> Aim of the task
Below is a listing. Set down exactly the lines from the one containing "out=xs[:, c : c + STEP], in_=xs[:, c" through the one containing "a = a.astype(_np.int64)", both ends included, and leave out the rest.

> Excerpted records
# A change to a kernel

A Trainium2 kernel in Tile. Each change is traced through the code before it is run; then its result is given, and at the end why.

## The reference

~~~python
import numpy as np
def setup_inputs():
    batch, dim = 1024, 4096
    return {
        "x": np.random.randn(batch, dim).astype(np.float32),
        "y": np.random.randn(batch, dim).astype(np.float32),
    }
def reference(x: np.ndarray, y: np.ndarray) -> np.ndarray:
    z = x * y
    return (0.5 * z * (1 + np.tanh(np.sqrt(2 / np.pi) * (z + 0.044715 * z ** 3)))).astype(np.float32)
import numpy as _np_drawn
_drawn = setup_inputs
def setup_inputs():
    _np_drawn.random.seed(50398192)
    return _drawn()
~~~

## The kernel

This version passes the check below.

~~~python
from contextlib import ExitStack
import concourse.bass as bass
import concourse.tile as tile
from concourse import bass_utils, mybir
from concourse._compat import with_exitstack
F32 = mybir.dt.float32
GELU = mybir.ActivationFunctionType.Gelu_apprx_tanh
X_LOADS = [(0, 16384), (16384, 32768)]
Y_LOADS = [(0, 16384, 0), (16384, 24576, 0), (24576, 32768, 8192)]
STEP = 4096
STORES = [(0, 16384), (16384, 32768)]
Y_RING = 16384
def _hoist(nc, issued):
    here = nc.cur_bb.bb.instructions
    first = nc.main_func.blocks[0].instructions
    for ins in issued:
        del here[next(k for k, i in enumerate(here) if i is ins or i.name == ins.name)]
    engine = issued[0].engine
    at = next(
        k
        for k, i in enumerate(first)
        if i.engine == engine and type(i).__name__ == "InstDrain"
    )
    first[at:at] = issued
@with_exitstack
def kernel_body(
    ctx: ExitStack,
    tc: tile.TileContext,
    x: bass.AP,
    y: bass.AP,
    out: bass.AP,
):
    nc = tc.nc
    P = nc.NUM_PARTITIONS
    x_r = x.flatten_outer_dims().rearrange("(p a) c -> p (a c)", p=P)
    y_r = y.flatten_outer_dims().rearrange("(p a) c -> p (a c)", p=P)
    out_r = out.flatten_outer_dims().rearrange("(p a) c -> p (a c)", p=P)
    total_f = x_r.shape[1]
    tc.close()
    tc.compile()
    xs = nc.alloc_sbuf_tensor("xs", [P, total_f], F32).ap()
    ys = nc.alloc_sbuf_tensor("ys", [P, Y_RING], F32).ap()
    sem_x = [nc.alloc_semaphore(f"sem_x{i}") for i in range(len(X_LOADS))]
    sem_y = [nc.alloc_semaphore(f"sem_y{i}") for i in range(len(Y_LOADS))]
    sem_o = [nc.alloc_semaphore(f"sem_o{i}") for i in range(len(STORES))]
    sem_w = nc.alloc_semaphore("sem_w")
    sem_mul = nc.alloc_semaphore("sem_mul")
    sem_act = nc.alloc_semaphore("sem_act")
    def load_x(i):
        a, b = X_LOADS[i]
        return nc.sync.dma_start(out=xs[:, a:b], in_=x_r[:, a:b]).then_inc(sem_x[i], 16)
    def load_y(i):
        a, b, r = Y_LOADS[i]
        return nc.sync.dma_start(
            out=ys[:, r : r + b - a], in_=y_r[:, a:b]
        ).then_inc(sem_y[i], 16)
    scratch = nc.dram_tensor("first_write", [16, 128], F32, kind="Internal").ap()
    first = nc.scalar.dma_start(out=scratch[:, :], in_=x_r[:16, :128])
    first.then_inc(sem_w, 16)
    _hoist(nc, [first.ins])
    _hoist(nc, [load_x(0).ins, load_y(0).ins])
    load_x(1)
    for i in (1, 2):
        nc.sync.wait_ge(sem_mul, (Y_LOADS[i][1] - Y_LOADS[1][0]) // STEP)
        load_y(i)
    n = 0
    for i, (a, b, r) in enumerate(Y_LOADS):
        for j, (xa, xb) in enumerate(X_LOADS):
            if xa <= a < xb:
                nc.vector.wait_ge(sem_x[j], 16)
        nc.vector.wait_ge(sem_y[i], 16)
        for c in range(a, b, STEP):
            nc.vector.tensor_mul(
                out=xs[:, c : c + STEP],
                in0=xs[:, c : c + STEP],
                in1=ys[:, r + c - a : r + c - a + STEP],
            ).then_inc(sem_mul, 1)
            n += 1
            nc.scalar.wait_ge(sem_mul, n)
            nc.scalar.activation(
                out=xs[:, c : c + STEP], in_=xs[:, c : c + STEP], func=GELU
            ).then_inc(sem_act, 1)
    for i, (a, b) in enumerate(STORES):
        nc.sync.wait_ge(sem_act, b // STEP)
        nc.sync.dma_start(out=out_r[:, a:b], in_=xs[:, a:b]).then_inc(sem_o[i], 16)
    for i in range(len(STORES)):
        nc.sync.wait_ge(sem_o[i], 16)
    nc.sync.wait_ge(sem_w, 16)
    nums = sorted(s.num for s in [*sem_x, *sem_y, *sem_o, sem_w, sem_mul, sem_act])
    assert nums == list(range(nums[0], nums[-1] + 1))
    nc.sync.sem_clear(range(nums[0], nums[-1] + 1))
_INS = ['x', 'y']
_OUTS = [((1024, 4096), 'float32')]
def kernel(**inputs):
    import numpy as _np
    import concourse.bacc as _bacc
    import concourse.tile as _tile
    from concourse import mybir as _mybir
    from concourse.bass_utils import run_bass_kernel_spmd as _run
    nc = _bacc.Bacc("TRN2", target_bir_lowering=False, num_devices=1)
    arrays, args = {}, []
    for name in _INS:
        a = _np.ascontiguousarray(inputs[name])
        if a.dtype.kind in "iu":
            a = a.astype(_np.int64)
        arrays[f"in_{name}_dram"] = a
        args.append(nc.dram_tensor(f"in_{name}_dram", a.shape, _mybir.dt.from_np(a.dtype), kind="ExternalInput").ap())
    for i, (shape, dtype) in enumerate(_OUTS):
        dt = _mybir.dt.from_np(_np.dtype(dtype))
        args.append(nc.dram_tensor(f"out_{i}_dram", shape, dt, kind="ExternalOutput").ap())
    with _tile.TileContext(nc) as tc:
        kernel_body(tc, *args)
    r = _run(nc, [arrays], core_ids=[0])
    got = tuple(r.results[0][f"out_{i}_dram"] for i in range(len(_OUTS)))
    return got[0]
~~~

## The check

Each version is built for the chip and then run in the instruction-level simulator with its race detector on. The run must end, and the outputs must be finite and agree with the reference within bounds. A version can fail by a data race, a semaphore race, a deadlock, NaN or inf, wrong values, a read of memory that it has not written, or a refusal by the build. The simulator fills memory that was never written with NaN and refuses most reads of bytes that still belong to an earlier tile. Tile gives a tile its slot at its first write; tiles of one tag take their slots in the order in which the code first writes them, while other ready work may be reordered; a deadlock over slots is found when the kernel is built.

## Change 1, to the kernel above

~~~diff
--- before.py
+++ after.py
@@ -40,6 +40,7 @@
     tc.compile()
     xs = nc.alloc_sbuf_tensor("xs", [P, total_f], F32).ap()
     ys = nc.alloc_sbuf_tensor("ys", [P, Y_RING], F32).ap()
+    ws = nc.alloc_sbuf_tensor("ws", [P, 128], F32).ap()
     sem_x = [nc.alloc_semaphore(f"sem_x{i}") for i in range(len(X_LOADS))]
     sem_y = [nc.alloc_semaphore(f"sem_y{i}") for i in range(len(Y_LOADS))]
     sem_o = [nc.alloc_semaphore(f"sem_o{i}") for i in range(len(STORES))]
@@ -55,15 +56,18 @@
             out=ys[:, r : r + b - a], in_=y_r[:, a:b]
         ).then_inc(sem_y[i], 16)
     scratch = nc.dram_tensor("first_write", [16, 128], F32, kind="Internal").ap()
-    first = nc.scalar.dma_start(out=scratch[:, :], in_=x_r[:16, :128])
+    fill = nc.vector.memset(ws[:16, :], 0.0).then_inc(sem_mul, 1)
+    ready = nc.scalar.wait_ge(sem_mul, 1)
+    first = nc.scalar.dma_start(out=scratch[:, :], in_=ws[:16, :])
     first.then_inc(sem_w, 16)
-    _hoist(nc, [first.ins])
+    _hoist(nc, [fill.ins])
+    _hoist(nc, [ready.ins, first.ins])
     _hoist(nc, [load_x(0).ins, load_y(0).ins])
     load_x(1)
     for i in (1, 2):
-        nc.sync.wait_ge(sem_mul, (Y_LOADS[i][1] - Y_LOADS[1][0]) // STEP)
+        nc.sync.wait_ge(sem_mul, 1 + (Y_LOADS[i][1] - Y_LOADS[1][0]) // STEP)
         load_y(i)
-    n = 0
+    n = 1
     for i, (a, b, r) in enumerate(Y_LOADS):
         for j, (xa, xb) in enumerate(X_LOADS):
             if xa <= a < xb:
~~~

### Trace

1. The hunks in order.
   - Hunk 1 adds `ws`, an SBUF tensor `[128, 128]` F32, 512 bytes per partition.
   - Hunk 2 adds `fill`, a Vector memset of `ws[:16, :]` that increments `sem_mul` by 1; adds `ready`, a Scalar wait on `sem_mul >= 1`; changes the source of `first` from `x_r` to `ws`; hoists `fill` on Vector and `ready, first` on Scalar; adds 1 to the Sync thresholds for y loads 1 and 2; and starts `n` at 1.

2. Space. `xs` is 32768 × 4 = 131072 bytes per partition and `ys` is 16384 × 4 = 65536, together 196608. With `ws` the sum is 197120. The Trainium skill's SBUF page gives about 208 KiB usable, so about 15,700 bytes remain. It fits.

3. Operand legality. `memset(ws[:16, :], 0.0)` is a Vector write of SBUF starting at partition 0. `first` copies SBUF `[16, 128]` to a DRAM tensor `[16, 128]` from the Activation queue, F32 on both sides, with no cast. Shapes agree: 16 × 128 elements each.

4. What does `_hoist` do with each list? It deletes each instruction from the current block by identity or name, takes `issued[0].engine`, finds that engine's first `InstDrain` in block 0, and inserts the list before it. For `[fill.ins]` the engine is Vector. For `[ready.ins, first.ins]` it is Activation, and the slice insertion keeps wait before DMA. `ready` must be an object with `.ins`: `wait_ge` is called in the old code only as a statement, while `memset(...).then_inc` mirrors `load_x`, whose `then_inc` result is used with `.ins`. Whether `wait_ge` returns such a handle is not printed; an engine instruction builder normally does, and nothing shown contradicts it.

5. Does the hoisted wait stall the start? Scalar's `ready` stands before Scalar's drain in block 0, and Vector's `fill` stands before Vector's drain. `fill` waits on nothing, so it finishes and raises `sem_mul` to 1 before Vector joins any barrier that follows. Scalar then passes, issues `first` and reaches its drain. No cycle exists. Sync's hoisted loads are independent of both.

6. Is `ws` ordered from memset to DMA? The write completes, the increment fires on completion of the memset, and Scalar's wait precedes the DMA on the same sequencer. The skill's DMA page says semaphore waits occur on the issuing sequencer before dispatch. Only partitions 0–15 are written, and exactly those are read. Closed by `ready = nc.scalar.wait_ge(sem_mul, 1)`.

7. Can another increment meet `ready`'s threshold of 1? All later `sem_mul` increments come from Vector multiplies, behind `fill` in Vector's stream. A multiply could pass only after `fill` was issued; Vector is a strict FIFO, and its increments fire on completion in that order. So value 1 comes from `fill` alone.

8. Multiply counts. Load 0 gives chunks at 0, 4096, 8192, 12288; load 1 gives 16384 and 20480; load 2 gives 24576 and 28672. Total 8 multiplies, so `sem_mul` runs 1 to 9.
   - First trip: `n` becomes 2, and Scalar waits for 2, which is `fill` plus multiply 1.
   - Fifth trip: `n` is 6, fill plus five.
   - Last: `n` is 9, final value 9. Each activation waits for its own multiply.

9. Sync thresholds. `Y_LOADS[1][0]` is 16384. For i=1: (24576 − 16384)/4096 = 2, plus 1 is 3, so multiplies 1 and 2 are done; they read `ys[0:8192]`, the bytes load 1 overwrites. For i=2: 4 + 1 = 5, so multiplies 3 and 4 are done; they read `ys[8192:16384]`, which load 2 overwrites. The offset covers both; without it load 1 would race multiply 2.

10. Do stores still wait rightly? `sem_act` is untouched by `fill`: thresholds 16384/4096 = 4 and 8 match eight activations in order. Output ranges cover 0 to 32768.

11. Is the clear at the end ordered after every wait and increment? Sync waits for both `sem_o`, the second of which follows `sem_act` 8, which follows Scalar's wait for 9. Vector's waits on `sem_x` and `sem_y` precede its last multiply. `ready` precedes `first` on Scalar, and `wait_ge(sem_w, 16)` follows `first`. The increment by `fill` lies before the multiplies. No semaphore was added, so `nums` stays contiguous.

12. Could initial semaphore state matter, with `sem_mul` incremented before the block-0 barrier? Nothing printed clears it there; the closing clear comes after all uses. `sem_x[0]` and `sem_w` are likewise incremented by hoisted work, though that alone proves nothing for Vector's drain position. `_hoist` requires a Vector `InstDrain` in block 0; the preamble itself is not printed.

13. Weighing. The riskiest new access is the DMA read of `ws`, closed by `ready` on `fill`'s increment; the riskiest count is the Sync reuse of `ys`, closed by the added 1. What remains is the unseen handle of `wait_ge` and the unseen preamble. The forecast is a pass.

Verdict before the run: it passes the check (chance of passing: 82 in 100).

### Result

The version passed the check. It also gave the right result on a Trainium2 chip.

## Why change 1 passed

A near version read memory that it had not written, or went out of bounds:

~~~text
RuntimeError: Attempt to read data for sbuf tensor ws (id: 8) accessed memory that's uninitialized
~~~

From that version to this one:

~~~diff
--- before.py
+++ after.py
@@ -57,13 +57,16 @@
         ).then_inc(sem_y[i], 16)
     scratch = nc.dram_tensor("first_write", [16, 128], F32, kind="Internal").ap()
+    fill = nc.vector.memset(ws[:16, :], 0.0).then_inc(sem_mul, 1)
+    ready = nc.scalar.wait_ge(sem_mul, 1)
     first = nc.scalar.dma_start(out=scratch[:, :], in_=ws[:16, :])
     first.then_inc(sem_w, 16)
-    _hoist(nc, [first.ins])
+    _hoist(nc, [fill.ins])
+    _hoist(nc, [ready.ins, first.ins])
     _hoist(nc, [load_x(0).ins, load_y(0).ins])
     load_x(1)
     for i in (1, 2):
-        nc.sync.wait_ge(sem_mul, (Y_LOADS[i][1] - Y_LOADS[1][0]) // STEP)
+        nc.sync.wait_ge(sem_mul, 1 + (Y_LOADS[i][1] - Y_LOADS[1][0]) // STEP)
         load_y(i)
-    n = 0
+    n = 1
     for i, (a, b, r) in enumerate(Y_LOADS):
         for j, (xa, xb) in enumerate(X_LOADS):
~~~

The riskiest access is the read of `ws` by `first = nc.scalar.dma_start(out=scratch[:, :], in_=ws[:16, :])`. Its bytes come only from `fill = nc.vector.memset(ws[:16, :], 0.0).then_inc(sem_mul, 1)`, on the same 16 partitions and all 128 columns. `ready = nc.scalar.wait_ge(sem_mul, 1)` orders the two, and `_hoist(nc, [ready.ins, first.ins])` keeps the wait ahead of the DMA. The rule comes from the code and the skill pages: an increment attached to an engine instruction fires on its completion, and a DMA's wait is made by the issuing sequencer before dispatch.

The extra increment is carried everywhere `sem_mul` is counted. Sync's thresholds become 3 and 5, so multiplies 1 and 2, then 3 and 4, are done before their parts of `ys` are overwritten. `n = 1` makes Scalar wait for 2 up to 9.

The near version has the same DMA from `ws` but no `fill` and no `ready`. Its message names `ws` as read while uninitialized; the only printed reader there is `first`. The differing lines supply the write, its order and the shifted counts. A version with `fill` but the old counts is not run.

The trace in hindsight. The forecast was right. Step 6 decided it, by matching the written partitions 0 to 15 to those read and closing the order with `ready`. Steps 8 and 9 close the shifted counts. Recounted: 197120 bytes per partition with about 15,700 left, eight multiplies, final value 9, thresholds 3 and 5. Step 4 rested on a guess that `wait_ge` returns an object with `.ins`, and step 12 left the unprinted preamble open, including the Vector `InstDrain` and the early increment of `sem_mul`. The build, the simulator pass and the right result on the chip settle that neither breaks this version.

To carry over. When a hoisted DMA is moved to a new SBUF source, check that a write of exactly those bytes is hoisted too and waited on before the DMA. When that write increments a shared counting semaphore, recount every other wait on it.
...
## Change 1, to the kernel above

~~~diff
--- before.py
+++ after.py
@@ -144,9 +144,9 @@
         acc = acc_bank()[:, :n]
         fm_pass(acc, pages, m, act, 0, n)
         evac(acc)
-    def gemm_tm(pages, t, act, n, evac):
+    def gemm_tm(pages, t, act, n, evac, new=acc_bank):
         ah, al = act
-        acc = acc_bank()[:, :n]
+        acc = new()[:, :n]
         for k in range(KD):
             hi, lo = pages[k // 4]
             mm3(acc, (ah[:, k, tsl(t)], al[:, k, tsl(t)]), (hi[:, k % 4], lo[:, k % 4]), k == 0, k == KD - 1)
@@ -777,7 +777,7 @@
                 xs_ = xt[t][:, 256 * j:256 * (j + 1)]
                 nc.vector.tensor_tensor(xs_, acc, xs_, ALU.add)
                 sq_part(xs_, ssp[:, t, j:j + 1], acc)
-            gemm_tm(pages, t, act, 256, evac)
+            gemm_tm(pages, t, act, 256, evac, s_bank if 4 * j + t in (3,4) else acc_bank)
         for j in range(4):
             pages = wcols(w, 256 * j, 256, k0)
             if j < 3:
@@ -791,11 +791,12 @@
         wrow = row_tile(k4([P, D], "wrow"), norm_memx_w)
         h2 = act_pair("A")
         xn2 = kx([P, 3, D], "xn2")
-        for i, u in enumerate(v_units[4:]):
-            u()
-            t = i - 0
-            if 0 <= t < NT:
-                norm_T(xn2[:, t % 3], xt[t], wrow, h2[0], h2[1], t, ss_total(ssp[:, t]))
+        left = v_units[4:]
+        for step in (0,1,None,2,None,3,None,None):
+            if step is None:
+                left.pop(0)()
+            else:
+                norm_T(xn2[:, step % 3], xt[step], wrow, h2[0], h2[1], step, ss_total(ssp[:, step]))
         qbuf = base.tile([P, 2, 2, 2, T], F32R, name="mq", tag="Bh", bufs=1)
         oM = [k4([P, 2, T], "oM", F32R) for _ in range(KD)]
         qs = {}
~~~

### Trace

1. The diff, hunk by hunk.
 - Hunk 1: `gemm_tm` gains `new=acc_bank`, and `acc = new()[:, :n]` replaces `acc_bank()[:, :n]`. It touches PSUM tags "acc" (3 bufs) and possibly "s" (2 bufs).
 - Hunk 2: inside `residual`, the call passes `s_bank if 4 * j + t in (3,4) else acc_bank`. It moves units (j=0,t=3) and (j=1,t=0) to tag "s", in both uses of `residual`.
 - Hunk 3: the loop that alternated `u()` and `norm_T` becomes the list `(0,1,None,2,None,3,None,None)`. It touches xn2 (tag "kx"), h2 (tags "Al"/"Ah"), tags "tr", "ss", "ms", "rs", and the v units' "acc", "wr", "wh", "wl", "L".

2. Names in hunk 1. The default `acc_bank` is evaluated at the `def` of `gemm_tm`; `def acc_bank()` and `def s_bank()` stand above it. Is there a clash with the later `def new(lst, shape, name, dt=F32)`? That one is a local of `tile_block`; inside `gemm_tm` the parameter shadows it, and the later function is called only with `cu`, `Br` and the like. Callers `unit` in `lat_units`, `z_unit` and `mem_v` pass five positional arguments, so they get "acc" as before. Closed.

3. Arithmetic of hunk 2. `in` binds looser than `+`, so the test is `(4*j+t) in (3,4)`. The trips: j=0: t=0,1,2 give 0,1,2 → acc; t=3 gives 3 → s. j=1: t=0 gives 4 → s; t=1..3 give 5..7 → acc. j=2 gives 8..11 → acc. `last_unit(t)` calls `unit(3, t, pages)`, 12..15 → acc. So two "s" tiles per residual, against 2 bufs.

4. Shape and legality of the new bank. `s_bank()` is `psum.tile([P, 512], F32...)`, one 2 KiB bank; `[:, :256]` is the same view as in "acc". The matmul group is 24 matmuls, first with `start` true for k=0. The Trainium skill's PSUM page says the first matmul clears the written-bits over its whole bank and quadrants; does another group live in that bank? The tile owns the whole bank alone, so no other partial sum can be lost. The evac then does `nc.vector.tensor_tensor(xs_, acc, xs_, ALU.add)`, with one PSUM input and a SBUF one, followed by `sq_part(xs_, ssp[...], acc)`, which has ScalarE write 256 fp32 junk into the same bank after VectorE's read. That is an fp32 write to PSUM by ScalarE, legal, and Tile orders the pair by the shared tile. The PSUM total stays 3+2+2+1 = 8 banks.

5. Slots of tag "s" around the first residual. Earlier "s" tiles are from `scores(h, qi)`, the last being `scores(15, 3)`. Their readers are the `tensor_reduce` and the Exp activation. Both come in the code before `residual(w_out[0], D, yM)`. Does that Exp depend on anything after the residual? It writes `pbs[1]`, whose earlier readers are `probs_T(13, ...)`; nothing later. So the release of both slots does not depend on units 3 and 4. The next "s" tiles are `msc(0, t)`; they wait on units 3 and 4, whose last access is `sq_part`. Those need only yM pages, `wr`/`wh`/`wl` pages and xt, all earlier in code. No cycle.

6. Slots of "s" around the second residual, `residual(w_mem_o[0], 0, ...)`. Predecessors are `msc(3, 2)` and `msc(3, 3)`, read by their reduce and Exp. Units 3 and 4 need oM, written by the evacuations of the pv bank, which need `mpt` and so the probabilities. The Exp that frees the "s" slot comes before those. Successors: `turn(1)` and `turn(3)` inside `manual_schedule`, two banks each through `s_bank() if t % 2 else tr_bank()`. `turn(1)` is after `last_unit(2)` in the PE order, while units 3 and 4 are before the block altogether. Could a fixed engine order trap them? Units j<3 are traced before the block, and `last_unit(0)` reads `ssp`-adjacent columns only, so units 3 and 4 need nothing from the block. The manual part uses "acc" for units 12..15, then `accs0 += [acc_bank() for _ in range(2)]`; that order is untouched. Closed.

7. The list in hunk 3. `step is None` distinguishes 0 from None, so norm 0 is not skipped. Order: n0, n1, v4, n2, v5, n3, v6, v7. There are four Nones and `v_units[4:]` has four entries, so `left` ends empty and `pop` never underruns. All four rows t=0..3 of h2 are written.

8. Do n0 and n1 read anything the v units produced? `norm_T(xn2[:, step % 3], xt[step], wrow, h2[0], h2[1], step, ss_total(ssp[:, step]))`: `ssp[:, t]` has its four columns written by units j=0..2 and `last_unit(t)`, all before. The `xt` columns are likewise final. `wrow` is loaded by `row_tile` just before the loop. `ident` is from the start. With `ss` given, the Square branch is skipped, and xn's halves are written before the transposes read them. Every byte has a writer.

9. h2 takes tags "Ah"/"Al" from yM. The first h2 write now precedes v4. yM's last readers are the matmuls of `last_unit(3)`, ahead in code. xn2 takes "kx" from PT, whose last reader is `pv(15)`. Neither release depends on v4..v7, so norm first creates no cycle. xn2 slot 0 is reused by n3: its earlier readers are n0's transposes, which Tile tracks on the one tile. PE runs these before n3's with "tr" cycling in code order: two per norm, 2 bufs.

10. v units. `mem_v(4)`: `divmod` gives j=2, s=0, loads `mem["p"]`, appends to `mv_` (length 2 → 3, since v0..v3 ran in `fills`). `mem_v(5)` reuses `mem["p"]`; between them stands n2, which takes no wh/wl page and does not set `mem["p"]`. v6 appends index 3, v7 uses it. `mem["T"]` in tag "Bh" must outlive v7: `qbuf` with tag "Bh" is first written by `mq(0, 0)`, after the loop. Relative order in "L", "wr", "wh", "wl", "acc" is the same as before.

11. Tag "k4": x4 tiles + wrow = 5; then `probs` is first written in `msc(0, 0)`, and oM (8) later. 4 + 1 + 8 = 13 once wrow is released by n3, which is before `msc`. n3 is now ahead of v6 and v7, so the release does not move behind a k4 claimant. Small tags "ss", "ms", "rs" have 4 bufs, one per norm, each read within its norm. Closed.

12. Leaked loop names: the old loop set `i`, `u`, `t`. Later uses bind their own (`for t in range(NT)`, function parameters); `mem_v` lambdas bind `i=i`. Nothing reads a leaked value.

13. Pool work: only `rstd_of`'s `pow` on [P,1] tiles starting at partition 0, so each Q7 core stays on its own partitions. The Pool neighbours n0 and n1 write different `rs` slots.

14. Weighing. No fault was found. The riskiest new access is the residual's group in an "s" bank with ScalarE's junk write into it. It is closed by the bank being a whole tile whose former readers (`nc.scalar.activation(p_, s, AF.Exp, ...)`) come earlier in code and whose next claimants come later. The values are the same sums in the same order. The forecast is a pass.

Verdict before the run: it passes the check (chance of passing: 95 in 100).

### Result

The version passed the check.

> Exercise answer
                out=xs[:, c : c + STEP], in_=xs[:, c : c + STEP], func=GELU
            ).then_inc(sem_act, 1)
    for i, (a, b) in enumerate(STORES):
        nc.sync.wait_ge(sem_act, b // STEP)
        nc.sync.dma_start(out=out_r[:, a:b], in_=xs[:, a:b]).then_inc(sem_o[i], 16)
    for i in range(len(STORES)):
        nc.sync.wait_ge(sem_o[i], 16)
    nc.sync.wait_ge(sem_w, 16)
    nums = sorted(s.num for s in [*sem_x, *sem_y, *sem_o, sem_w, sem_mul, sem_act])
    assert nums == list(range(nums[0], nums[-1] + 1))
    nc.sync.sem_clear(range(nums[0], nums[-1] + 1))
_INS = ['x', 'y']
_OUTS = [((1024, 4096), 'float32')]
def kernel(**inputs):
    import numpy as _np
    import concourse.bacc as _bacc
    import concourse.tile as _tile
    from concourse import mybir as _mybir
    from concourse.bass_utils import run_bass_kernel_spmd as _run
    nc = _bacc.Bacc("TRN2", target_bir_lowering=False, num_devices=1)
    arrays, args = {}, []
    for name in _INS:
        a = _np.ascontiguousarray(inputs[name])
        if a.dtype.kind in "iu":
            a = a.astype(_np.int64)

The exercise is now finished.